Exercise instructions: Reproduce each entry below in full, exactly as it was given.

Data items:
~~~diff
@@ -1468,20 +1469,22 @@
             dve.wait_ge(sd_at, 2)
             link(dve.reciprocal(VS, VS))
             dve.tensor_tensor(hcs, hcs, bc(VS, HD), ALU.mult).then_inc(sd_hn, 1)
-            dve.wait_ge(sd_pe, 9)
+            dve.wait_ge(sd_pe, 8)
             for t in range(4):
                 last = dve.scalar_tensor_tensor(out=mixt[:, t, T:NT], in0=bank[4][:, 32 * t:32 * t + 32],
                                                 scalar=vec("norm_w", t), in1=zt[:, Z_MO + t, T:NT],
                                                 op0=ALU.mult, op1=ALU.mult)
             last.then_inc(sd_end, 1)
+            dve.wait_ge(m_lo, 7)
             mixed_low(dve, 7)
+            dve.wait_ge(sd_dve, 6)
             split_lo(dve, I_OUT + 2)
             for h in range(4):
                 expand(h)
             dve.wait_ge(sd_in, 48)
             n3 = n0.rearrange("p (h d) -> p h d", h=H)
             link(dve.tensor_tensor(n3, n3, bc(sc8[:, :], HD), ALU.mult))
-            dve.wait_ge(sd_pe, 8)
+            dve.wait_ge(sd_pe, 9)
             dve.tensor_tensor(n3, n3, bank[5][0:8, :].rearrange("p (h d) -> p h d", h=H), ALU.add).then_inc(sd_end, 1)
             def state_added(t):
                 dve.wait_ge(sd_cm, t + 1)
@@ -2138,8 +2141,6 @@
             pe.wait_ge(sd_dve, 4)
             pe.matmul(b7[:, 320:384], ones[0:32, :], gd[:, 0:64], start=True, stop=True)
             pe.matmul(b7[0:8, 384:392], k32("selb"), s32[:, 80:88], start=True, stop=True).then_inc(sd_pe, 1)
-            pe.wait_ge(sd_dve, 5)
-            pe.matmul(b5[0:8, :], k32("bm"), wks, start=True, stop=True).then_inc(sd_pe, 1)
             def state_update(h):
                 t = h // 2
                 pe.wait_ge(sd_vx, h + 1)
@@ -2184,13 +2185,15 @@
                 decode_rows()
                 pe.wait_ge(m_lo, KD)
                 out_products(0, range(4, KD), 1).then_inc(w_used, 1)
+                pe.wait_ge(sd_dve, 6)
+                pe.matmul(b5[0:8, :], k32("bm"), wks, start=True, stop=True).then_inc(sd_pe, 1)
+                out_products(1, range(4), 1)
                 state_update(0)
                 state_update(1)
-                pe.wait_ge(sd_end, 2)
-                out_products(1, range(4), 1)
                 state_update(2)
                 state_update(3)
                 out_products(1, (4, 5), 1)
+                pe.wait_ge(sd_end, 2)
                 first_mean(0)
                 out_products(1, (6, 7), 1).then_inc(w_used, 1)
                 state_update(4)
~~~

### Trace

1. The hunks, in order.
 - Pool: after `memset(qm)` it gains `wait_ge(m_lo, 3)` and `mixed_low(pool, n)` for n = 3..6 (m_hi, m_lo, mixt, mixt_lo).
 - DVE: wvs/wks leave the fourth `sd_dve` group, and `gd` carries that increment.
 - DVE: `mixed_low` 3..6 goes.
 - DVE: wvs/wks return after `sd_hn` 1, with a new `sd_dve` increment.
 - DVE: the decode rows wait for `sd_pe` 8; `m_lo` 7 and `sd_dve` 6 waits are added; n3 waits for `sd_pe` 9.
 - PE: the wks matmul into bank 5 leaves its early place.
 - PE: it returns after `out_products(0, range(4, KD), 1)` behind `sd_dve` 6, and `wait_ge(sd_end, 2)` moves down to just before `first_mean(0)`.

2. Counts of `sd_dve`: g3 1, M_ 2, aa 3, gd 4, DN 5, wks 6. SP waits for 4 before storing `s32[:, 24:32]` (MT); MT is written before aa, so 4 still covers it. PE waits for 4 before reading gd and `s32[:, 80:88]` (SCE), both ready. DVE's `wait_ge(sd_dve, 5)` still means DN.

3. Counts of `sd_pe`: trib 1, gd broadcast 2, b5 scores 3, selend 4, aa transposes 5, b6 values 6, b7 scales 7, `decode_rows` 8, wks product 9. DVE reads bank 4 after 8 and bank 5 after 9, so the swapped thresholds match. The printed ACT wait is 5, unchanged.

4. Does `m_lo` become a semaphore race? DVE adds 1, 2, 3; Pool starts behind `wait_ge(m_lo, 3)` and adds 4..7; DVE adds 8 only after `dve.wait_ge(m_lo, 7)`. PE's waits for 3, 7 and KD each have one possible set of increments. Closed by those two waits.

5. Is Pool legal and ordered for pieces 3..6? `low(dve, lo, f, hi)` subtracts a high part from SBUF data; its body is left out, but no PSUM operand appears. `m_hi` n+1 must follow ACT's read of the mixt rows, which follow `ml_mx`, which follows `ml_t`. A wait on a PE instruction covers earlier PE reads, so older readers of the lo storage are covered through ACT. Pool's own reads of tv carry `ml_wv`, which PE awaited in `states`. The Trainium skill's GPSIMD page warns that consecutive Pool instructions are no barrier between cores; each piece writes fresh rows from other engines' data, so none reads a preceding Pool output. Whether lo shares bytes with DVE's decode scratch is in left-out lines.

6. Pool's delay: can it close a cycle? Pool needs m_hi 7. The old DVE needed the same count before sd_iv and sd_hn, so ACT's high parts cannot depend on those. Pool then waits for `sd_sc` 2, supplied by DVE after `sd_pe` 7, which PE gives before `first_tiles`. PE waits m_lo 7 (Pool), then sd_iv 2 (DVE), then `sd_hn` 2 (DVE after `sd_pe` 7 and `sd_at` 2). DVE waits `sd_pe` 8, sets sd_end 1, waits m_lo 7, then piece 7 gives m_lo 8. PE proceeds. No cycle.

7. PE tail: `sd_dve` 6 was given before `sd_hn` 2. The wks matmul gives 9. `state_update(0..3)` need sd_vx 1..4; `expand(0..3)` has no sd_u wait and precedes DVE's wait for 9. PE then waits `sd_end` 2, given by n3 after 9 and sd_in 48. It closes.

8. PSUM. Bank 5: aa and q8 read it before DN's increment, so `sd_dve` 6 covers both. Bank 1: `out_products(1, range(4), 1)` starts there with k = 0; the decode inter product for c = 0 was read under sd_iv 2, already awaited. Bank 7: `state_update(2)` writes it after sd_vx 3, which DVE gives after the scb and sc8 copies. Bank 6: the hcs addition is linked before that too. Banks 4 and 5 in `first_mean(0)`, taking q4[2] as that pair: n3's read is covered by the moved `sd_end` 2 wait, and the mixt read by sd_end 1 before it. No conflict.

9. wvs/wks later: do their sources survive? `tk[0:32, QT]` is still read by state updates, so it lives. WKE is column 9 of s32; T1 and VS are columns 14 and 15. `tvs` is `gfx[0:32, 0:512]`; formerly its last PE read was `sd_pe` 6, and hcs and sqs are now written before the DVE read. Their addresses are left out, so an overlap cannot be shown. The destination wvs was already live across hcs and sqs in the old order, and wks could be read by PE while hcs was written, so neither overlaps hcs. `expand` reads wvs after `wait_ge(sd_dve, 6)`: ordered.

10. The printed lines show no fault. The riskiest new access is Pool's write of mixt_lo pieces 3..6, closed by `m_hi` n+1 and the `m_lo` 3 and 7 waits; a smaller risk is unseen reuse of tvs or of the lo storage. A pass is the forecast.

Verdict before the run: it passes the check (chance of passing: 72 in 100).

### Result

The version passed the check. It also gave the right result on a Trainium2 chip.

Written solution:
~~~diff
@@ -1468,20 +1469,22 @@
             dve.wait_ge(sd_at, 2)
             link(dve.reciprocal(VS, VS))
             dve.tensor_tensor(hcs, hcs, bc(VS, HD), ALU.mult).then_inc(sd_hn, 1)
-            dve.wait_ge(sd_pe, 9)
+            dve.wait_ge(sd_pe, 8)
             for t in range(4):
                 last = dve.scalar_tensor_tensor(out=mixt[:, t, T:NT], in0=bank[4][:, 32 * t:32 * t + 32],
                                                 scalar=vec("norm_w", t), in1=zt[:, Z_MO + t, T:NT],
                                                 op0=ALU.mult, op1=ALU.mult)
             last.then_inc(sd_end, 1)
+            dve.wait_ge(m_lo, 7)
             mixed_low(dve, 7)
+            dve.wait_ge(sd_dve, 6)
             split_lo(dve, I_OUT + 2)
             for h in range(4):
                 expand(h)
             dve.wait_ge(sd_in, 48)
             n3 = n0.rearrange("p (h d) -> p h d", h=H)
             link(dve.tensor_tensor(n3, n3, bc(sc8[:, :], HD), ALU.mult))
-            dve.wait_ge(sd_pe, 8)
+            dve.wait_ge(sd_pe, 9)
             dve.tensor_tensor(n3, n3, bank[5][0:8, :].rearrange("p (h d) -> p h d", h=H), ALU.add).then_inc(sd_end, 1)
             def state_added(t):
                 dve.wait_ge(sd_cm, t + 1)
@@ -2138,8 +2141,6 @@
             pe.wait_ge(sd_dve, 4)
             pe.matmul(b7[:, 320:384], ones[0:32, :], gd[:, 0:64], start=True, stop=True)
             pe.matmul(b7[0:8, 384:392], k32("selb"), s32[:, 80:88], start=True, stop=True).then_inc(sd_pe, 1)
-            pe.wait_ge(sd_dve, 5)
-            pe.matmul(b5[0:8, :], k32("bm"), wks, start=True, stop=True).then_inc(sd_pe, 1)
             def state_update(h):
                 t = h // 2
                 pe.wait_ge(sd_vx, h + 1)
@@ -2184,13 +2185,15 @@
                 decode_rows()
                 pe.wait_ge(m_lo, KD)
                 out_products(0, range(4, KD), 1).then_inc(w_used, 1)
+                pe.wait_ge(sd_dve, 6)
+                pe.matmul(b5[0:8, :], k32("bm"), wks, start=True, stop=True).then_inc(sd_pe, 1)
+                out_products(1, range(4), 1)
                 state_update(0)
                 state_update(1)
-                pe.wait_ge(sd_end, 2)
-                out_products(1, range(4), 1)
                 state_update(2)
                 state_update(3)
                 out_products(1, (4, 5), 1)
+                pe.wait_ge(sd_end, 2)
                 first_mean(0)
                 out_products(1, (6, 7), 1).then_inc(w_used, 1)
                 state_update(4)
~~~

### Trace

1. The hunks, in order.
 - Pool: after `memset(qm)` it gains `wait_ge(m_lo, 3)` and `mixed_low(pool, n)` for n = 3..6 (m_hi, m_lo, mixt, mixt_lo).
 - DVE: wvs/wks leave the fourth `sd_dve` group, and `gd` carries that increment.
 - DVE: `mixed_low` 3..6 goes.
 - DVE: wvs/wks return after `sd_hn` 1, with a new `sd_dve` increment.
 - DVE: the decode rows wait for `sd_pe` 8; `m_lo` 7 and `sd_dve` 6 waits are added; n3 waits for `sd_pe` 9.
 - PE: the wks matmul into bank 5 leaves its early place.
 - PE: it returns after `out_products(0, range(4, KD), 1)` behind `sd_dve` 6, and `wait_ge(sd_end, 2)` moves down to just before `first_mean(0)`.

2. Counts of `sd_dve`: g3 1, M_ 2, aa 3, gd 4, DN 5, wks 6. SP waits for 4 before storing `s32[:, 24:32]` (MT); MT is written before aa, so 4 still covers it. PE waits for 4 before reading gd and `s32[:, 80:88]` (SCE), both ready. DVE's `wait_ge(sd_dve, 5)` still means DN.

3. Counts of `sd_pe`: trib 1, gd broadcast 2, b5 scores 3, selend 4, aa transposes 5, b6 values 6, b7 scales 7, `decode_rows` 8, wks product 9. DVE reads bank 4 after 8 and bank 5 after 9, so the swapped thresholds match. The printed ACT wait is 5, unchanged.

4. Does `m_lo` become a semaphore race? DVE adds 1, 2, 3; Pool starts behind `wait_ge(m_lo, 3)` and adds 4..7; DVE adds 8 only after `dve.wait_ge(m_lo, 7)`. PE's waits for 3, 7 and KD each have one possible set of increments. Closed by those two waits.

5. Is Pool legal and ordered for pieces 3..6? `low(dve, lo, f, hi)` subtracts a high part from SBUF data; its body is left out, but no PSUM operand appears. `m_hi` n+1 must follow ACT's read of the mixt rows, which follow `ml_mx`, which follows `ml_t`. A wait on a PE instruction covers earlier PE reads, so older readers of the lo storage are covered through ACT. Pool's own reads of tv carry `ml_wv`, which PE awaited in `states`. The Trainium skill's GPSIMD page warns that consecutive Pool instructions are no barrier between cores; each piece writes fresh rows from other engines' data, so none reads a preceding Pool output. Whether lo shares bytes with DVE's decode scratch is in left-out lines.

6. Pool's delay: can it close a cycle? Pool needs m_hi 7. The old DVE needed the same count before sd_iv and sd_hn, so ACT's high parts cannot depend on those. Pool then waits for `sd_sc` 2, supplied by DVE after `sd_pe` 7, which PE gives before `first_tiles`. PE waits m_lo 7 (Pool), then sd_iv 2 (DVE), then `sd_hn` 2 (DVE after `sd_pe` 7 and `sd_at` 2). DVE waits `sd_pe` 8, sets sd_end 1, waits m_lo 7, then piece 7 gives m_lo 8. PE proceeds. No cycle.

7. PE tail: `sd_dve` 6 was given before `sd_hn` 2. The wks matmul gives 9. `state_update(0..3)` need sd_vx 1..4; `expand(0..3)` has no sd_u wait and precedes DVE's wait for 9. PE then waits `sd_end` 2, given by n3 after 9 and sd_in 48. It closes.

8. PSUM. Bank 5: aa and q8 read it before DN's increment, so `sd_dve` 6 covers both. Bank 1: `out_products(1, range(4), 1)` starts there with k = 0; the decode inter product for c = 0 was read under sd_iv 2, already awaited. Bank 7: `state_update(2)` writes it after sd_vx 3, which DVE gives after the scb and sc8 copies. Bank 6: the hcs addition is linked before that too. Banks 4 and 5 in `first_mean(0)`, taking q4[2] as that pair: n3's read is covered by the moved `sd_end` 2 wait, and the mixt read by sd_end 1 before it. No conflict.

9. wvs/wks later: do their sources survive? `tk[0:32, QT]` is still read by state updates, so it lives. WKE is column 9 of s32; T1 and VS are columns 14 and 15. `tvs` is `gfx[0:32, 0:512]`; formerly its last PE read was `sd_pe` 6, and hcs and sqs are now written before the DVE read. Their addresses are left out, so an overlap cannot be shown. The destination wvs was already live across hcs and sqs in the old order, and wks could be read by PE while hcs was written, so neither overlaps hcs. `expand` reads wvs after `wait_ge(sd_dve, 6)`: ordered.

10. The printed lines show no fault. The riskiest new access is Pool's write of mixt_lo pieces 3..6, closed by `m_hi` n+1 and the `m_lo` 3 and 7 waits; a smaller risk is unseen reuse of tvs or of the lo storage. A pass is the forecast.

Verdict before the run: it passes the check (chance of passing: 72 in 100).

### Result

The version passed the check. It also gave the right result on a Trainium2 chip.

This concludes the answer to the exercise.